From the entries below, return only the lines starting at the one that contains "- New SBUF tensors" and ending at the one that contains "- Pool: builds", exactly as they stand.

^^^^^^^^^^^^^^^^

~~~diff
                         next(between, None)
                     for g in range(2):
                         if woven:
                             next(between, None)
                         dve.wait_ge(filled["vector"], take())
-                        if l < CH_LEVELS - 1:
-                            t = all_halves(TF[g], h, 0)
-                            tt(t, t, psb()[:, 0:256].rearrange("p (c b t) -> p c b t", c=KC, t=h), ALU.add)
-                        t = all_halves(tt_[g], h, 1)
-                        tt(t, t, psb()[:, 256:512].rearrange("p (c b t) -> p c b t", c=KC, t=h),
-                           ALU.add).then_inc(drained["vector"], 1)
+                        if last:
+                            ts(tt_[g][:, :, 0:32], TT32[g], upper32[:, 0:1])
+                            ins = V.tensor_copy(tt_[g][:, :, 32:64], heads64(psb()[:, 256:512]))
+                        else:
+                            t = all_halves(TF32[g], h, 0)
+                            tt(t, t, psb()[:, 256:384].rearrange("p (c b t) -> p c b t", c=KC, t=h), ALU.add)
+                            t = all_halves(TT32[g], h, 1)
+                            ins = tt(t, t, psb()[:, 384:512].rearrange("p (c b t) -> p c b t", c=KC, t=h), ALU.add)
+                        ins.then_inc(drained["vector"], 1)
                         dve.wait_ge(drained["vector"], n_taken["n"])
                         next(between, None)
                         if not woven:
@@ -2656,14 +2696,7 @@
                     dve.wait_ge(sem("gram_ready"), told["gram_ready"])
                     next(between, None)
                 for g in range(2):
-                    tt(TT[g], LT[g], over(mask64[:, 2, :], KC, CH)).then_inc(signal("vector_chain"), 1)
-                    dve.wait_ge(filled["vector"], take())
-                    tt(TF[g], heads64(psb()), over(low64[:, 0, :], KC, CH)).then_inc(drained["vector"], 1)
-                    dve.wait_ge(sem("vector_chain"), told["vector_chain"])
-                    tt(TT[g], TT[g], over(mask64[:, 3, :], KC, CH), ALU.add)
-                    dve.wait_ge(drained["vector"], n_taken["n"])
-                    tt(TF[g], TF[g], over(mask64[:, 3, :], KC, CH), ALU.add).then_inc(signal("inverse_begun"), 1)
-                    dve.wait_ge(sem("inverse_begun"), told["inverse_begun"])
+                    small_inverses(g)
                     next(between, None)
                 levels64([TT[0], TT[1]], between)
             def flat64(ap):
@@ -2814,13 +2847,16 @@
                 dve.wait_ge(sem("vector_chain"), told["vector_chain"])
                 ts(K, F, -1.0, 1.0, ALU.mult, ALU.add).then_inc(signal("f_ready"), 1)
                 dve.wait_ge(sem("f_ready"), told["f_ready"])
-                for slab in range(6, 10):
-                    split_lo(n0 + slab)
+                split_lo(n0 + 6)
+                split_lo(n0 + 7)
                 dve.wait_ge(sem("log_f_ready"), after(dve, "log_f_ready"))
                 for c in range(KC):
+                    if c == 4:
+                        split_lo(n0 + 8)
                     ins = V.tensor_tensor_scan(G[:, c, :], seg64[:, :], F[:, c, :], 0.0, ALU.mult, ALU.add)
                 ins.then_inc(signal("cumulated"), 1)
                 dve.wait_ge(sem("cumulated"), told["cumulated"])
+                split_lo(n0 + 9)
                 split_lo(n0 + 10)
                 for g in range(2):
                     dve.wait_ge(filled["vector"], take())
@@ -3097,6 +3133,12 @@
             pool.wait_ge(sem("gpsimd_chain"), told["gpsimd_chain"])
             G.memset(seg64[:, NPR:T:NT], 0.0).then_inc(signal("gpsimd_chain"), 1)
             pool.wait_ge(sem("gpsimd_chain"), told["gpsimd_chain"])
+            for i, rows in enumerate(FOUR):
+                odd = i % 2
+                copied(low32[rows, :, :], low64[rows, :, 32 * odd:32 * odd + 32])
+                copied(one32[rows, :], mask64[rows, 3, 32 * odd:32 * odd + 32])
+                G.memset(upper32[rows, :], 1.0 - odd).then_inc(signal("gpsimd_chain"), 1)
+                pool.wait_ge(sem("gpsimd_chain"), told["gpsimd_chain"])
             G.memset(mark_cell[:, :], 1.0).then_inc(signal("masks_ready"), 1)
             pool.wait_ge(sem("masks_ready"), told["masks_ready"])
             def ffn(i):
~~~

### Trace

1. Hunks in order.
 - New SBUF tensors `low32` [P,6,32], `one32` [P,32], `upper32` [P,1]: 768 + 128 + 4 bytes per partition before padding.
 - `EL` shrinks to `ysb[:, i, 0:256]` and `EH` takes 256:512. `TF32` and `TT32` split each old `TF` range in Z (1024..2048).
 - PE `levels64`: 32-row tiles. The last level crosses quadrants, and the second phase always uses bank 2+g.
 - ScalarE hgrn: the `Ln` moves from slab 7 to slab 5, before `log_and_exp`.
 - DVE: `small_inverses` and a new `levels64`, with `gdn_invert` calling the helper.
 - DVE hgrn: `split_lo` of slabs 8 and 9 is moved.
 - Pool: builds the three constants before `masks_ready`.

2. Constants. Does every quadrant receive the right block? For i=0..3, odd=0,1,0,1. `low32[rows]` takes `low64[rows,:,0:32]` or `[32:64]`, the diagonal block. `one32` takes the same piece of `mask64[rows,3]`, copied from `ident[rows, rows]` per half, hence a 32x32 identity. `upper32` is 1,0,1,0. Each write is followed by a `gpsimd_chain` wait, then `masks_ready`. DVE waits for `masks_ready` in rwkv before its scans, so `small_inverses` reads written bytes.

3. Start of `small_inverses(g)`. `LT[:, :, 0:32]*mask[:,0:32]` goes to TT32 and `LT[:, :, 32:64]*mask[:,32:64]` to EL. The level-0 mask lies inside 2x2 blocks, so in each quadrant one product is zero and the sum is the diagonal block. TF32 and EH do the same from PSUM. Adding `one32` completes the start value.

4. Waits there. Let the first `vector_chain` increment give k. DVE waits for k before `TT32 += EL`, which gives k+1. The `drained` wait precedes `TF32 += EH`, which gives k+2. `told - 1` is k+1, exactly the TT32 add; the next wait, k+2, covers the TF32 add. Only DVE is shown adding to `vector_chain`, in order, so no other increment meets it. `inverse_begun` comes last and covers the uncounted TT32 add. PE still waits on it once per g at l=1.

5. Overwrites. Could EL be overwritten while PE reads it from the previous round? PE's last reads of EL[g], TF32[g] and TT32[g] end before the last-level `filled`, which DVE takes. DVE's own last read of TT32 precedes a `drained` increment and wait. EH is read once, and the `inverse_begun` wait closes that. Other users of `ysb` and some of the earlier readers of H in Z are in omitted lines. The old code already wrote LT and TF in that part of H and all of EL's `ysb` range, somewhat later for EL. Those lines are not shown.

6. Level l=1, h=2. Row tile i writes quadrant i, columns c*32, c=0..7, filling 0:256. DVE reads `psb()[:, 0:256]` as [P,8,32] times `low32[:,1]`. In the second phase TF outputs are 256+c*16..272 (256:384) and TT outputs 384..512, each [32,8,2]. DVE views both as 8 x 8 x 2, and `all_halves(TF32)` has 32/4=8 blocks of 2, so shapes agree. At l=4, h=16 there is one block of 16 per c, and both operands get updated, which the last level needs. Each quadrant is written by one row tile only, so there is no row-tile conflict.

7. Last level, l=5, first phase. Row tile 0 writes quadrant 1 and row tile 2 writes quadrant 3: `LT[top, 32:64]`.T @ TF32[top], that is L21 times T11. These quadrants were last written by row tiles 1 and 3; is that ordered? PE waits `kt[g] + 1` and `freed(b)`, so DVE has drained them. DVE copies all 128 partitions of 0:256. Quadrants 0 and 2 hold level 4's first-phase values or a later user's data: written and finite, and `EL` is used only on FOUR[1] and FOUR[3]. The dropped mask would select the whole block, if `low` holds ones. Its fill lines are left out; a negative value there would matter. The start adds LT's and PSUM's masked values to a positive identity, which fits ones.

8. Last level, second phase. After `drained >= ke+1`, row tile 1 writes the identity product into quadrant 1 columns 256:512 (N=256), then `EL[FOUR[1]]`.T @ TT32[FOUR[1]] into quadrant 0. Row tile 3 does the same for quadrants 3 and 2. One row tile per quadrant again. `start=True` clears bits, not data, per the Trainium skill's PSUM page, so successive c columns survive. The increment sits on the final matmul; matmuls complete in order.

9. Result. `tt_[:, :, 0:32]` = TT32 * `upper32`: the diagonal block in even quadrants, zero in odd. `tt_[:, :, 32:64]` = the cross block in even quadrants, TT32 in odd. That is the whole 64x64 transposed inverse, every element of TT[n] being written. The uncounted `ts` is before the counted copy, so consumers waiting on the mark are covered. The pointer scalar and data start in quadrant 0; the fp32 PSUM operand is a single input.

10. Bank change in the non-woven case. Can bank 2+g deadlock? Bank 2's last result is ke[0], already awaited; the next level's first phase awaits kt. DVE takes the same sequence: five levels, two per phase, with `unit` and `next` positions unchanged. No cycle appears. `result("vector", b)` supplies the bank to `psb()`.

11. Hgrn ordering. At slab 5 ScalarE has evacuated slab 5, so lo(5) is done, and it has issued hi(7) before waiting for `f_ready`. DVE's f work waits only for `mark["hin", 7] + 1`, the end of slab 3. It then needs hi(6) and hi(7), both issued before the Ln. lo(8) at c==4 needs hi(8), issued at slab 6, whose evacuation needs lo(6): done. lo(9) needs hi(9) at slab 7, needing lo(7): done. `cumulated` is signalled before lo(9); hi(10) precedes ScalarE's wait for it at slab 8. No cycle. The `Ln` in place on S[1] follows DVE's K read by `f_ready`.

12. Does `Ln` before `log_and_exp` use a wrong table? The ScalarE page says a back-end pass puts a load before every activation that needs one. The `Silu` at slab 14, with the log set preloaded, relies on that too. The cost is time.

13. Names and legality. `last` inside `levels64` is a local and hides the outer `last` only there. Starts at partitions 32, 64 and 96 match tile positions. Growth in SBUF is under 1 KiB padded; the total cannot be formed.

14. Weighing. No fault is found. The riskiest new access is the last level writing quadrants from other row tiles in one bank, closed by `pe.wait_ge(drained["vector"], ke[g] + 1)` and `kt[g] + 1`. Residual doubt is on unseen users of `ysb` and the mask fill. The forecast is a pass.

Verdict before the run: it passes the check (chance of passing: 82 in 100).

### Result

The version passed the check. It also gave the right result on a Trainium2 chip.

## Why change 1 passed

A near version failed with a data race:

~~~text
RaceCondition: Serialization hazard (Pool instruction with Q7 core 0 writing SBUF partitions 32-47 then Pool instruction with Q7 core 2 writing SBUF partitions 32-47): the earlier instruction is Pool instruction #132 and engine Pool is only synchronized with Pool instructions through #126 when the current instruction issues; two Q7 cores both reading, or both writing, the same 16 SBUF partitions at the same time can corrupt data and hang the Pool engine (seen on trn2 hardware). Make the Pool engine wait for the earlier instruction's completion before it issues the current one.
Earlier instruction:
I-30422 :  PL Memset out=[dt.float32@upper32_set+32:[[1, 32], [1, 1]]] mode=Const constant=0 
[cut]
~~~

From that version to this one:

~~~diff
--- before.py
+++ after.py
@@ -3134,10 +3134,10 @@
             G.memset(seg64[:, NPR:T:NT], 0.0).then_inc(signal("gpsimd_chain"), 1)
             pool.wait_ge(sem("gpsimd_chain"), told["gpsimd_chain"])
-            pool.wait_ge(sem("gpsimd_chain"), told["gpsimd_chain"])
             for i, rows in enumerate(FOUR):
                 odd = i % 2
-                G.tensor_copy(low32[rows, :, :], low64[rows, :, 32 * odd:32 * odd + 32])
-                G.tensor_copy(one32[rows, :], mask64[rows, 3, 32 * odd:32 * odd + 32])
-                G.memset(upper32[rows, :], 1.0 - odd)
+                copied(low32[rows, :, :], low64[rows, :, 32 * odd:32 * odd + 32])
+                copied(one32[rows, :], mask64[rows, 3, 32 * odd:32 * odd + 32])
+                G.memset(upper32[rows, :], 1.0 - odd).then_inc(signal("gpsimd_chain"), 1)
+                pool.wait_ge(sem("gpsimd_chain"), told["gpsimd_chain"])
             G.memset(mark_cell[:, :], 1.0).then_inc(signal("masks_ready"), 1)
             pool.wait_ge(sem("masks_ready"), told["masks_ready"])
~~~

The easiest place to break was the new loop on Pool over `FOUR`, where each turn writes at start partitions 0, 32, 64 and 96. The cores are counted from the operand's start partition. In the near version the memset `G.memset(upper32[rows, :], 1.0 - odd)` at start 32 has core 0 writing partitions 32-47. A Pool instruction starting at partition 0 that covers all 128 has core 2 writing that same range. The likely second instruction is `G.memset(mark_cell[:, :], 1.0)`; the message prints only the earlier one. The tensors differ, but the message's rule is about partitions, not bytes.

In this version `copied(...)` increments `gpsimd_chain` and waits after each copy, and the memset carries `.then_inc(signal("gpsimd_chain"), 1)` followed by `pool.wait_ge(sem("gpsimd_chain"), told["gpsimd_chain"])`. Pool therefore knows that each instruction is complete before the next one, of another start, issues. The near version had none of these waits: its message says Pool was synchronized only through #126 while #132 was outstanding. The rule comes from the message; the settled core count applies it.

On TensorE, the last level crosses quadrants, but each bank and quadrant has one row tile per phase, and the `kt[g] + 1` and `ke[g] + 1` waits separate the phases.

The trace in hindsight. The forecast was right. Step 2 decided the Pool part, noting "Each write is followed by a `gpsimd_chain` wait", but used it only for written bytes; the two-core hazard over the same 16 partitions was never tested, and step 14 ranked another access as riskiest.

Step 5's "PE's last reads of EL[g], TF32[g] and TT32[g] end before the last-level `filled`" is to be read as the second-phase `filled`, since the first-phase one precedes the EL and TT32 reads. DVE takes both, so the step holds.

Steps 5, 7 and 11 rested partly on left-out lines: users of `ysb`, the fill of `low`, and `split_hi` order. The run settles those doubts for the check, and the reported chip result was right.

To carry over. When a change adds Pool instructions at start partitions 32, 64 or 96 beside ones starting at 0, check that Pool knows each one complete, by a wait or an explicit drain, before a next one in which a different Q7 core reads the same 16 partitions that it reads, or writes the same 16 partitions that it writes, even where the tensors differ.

^^^^^^^^^^^^^^^^

__Your solution__.
 - New SBUF tensors `low32` [P,6,32], `one32` [P,32], `upper32` [P,1]: 768 + 128 + 4 bytes per partition before padding.
 - `EL` shrinks to `ysb[:, i, 0:256]` and `EH` takes 256:512. `TF32` and `TT32` split each old `TF` range in Z (1024..2048).
 - PE `levels64`: 32-row tiles. The last level crosses quadrants, and the second phase always uses bank 2+g.
 - ScalarE hgrn: the `Ln` moves from slab 7 to slab 5, before `log_and_exp`.
 - DVE: `small_inverses` and a new `levels64`, with `gdn_invert` calling the helper.
 - DVE hgrn: `split_lo` of slabs 8 and 9 is moved.
 - Pool: builds the three constants before `masks_ready`.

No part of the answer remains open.